(EXTRACTED INFORMATION begins)
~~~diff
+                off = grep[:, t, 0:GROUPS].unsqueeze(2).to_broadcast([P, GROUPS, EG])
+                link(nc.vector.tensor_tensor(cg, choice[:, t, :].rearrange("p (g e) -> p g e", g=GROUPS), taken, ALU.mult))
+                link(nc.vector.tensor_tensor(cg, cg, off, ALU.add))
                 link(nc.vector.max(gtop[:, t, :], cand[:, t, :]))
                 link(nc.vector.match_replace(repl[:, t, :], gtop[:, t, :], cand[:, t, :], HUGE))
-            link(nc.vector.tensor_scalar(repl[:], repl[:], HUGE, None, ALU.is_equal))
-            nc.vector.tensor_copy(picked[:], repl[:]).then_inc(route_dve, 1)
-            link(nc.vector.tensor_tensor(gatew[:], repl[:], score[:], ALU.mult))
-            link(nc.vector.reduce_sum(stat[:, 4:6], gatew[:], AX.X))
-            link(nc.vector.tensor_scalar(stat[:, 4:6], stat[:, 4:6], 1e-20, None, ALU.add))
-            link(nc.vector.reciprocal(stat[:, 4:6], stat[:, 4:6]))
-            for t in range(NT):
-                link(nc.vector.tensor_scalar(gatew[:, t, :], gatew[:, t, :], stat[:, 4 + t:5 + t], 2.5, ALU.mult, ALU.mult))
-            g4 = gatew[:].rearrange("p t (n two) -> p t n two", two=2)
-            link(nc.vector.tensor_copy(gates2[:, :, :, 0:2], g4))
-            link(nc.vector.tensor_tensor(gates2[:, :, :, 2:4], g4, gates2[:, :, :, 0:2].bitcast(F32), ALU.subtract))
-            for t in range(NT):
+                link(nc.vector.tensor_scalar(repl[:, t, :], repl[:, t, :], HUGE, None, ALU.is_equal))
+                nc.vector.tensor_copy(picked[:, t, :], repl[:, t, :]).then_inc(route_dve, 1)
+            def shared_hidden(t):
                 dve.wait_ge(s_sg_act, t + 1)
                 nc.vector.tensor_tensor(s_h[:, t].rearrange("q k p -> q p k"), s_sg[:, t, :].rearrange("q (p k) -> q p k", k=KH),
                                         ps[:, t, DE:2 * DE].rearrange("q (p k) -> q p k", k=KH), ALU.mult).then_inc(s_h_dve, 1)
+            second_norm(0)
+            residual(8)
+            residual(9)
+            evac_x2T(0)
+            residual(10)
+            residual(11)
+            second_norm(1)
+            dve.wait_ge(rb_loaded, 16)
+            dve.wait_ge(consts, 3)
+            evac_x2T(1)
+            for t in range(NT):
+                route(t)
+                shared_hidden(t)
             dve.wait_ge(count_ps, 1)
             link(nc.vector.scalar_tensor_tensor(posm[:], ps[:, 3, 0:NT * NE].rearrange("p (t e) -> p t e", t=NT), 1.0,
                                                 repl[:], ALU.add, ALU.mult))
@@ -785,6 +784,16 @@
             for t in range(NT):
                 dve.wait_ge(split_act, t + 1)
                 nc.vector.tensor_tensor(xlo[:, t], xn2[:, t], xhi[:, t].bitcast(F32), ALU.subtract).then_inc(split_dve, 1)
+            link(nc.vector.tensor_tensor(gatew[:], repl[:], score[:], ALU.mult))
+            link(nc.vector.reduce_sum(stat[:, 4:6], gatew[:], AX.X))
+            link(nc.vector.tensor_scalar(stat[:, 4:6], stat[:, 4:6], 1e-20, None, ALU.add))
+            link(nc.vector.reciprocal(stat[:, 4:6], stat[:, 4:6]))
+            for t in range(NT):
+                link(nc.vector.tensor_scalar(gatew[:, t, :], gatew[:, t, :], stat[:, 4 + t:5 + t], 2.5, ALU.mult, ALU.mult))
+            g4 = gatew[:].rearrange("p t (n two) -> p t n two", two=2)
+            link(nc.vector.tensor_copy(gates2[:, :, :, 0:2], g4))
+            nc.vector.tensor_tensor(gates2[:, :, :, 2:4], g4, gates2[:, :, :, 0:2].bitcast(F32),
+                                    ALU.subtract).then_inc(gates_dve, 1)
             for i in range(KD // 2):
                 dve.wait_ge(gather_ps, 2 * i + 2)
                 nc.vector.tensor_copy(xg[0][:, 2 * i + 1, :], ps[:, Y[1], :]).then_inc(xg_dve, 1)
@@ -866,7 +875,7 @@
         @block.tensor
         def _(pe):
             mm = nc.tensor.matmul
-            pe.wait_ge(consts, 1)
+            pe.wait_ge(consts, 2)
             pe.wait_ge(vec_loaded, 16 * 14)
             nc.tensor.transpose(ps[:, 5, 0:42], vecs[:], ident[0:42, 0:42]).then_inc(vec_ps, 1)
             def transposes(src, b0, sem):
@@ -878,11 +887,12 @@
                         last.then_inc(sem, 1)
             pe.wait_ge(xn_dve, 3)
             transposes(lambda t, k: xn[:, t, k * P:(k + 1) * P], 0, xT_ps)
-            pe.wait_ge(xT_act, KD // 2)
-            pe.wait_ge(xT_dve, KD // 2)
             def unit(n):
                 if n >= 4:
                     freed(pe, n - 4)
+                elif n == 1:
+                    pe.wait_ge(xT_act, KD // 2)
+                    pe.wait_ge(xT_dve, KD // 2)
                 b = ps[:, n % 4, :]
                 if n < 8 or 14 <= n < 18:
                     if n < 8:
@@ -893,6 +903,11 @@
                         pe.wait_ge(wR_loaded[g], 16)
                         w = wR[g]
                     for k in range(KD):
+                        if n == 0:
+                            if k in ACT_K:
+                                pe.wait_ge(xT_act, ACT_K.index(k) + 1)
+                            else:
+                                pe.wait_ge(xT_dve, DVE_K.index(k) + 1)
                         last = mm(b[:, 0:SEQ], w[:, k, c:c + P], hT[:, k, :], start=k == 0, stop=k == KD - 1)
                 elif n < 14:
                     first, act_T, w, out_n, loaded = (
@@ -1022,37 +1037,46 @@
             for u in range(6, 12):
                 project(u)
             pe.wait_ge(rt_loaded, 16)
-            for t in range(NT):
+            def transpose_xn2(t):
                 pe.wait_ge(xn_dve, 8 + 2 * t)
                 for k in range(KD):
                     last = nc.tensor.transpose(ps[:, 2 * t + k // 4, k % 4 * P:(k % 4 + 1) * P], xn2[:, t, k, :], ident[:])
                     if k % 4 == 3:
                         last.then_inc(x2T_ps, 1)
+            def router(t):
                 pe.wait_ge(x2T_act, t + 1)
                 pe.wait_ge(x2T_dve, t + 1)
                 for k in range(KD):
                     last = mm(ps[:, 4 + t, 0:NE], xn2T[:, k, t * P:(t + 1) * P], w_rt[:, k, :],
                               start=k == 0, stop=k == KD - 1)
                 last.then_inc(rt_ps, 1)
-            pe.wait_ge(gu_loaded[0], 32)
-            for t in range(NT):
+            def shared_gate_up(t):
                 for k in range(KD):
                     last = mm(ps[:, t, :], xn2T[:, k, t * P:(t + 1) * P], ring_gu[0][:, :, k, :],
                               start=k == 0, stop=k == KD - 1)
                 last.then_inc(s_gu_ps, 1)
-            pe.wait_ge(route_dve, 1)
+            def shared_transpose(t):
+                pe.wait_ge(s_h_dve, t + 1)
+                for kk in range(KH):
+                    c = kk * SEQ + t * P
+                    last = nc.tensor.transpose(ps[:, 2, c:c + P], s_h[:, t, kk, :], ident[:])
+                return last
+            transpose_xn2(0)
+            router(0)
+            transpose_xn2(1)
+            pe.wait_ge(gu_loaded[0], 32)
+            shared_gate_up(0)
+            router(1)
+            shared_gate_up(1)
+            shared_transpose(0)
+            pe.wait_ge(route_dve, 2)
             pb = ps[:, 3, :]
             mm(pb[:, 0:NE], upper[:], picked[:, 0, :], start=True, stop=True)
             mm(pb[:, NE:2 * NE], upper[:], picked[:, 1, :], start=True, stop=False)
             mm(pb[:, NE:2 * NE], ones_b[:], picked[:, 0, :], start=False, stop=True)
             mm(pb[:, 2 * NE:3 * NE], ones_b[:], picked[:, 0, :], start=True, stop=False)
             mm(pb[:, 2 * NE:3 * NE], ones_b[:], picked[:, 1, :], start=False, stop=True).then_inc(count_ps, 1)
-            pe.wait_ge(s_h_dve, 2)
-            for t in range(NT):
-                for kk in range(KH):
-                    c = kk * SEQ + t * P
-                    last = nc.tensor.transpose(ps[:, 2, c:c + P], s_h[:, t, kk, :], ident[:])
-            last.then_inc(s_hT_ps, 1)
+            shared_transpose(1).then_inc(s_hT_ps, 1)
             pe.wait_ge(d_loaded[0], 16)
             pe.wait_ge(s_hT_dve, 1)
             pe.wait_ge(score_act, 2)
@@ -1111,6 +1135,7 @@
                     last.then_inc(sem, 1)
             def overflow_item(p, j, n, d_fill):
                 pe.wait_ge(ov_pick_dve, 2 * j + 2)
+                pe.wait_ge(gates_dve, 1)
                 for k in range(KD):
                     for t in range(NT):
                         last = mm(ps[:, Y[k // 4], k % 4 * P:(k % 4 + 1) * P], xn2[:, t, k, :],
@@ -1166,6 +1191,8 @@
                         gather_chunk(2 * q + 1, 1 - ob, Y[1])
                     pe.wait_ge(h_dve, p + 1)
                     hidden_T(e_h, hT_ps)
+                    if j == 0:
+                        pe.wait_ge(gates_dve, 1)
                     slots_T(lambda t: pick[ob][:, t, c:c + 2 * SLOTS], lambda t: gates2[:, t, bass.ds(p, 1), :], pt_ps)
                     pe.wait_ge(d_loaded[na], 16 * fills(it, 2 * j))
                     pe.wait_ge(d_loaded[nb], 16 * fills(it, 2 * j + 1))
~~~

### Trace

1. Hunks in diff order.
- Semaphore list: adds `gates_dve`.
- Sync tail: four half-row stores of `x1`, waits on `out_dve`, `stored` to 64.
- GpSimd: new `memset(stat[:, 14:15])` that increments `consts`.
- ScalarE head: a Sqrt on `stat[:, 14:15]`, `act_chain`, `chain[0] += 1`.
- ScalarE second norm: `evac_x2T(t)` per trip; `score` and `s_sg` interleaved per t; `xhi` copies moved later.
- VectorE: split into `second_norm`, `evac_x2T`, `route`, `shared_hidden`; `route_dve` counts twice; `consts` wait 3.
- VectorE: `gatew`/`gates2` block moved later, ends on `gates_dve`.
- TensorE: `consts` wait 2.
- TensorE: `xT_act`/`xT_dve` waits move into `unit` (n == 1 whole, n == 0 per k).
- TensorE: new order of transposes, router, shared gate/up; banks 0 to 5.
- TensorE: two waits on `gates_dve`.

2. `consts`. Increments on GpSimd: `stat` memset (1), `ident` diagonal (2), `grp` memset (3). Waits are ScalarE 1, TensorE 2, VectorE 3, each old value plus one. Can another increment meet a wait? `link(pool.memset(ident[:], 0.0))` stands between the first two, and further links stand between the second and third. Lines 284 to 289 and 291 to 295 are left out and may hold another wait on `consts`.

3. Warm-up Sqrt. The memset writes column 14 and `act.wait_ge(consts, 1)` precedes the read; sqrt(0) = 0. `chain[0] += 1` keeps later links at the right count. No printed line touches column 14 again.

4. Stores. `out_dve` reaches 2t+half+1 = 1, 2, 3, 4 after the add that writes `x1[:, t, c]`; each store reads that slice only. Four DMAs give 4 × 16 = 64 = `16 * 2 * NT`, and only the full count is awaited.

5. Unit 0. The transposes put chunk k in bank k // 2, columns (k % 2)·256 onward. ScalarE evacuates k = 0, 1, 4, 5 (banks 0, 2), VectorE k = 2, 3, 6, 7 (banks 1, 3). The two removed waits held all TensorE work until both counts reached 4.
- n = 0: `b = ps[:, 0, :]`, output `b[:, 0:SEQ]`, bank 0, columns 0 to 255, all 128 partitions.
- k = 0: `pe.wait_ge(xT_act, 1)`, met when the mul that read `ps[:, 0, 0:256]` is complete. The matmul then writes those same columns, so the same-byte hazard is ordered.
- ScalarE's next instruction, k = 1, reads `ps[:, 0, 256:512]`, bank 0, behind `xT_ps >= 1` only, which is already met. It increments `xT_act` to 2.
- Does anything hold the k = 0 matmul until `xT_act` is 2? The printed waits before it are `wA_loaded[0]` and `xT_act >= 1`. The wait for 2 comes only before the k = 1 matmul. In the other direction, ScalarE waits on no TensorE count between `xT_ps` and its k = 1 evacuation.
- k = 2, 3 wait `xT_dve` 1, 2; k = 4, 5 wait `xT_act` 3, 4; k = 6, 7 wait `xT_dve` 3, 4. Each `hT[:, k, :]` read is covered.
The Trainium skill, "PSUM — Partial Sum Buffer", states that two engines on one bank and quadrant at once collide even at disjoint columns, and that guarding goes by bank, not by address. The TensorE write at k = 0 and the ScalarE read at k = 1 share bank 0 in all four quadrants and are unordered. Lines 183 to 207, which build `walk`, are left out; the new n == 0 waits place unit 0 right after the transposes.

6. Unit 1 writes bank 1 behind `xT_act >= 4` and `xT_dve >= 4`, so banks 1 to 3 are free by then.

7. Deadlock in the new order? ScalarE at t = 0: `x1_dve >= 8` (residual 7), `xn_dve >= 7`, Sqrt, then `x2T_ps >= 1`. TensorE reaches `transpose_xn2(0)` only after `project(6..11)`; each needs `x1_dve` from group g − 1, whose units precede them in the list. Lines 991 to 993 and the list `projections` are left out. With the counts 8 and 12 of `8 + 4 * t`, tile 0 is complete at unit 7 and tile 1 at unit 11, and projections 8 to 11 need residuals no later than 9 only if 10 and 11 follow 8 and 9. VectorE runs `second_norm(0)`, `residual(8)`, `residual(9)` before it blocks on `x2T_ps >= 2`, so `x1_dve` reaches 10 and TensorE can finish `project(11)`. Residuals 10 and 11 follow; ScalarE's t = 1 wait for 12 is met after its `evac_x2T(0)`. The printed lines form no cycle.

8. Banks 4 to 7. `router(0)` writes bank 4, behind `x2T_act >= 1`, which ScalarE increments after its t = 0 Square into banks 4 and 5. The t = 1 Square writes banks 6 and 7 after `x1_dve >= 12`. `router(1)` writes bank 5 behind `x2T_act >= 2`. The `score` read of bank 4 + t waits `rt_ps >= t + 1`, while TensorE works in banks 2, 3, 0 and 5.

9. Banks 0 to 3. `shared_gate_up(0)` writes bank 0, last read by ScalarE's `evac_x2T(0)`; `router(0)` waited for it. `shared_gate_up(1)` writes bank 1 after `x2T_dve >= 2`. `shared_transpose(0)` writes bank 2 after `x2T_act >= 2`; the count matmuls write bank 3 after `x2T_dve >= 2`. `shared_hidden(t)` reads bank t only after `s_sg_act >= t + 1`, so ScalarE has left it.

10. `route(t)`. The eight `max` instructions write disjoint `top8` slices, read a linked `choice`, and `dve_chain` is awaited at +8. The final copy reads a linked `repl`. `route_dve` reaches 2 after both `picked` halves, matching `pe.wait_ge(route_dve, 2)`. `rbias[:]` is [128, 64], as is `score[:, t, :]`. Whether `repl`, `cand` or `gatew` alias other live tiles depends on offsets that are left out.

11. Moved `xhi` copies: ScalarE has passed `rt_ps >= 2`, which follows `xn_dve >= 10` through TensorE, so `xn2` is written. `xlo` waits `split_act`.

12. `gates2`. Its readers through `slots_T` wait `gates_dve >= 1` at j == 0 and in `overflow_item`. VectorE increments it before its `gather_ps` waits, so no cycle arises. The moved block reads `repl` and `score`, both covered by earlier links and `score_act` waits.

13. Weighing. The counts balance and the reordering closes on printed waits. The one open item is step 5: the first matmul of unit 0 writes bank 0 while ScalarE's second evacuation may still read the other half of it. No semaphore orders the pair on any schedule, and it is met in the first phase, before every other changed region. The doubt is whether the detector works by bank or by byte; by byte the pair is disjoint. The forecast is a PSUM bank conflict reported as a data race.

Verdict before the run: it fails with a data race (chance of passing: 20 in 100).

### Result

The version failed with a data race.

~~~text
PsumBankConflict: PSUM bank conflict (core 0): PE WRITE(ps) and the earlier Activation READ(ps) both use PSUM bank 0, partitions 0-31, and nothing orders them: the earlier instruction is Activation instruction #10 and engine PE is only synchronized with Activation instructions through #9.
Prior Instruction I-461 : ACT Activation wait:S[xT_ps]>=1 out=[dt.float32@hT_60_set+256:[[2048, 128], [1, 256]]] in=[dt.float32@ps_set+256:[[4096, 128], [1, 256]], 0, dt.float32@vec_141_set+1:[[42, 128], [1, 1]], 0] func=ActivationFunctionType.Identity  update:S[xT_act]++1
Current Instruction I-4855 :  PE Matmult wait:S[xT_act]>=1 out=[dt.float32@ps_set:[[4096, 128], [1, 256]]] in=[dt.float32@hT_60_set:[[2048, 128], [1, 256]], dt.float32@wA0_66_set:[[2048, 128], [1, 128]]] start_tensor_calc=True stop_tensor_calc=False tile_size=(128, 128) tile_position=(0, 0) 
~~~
(EXTRACTED INFORMATION ends)
▶ **WORK ORDER**:
Look above for the line with "count is awaited."; retype exactly that line, every line after it up to the line with "all 128 partitions.", and that line too, nothing else.

▶ **RESULT OF THE TASK**:
4. Stores. `out_dve` reaches 2t+half+1 = 1, 2, 3, 4 after the add that writes `x1[:, t, c]`; each store reads that slice only. Four DMAs give 4 × 16 = 64 = `16 * 2 * NT`, and only the full count is awaited.

5. Unit 0. The transposes put chunk k in bank k // 2, columns (k % 2)·256 onward. ScalarE evacuates k = 0, 1, 4, 5 (banks 0, 2), VectorE k = 2, 3, 6, 7 (banks 1, 3). The two removed waits held all TensorE work until both counts reached 4.
- n = 0: `b = ps[:, 0, :]`, output `b[:, 0:SEQ]`, bank 0, columns 0 to 255, all 128 partitions.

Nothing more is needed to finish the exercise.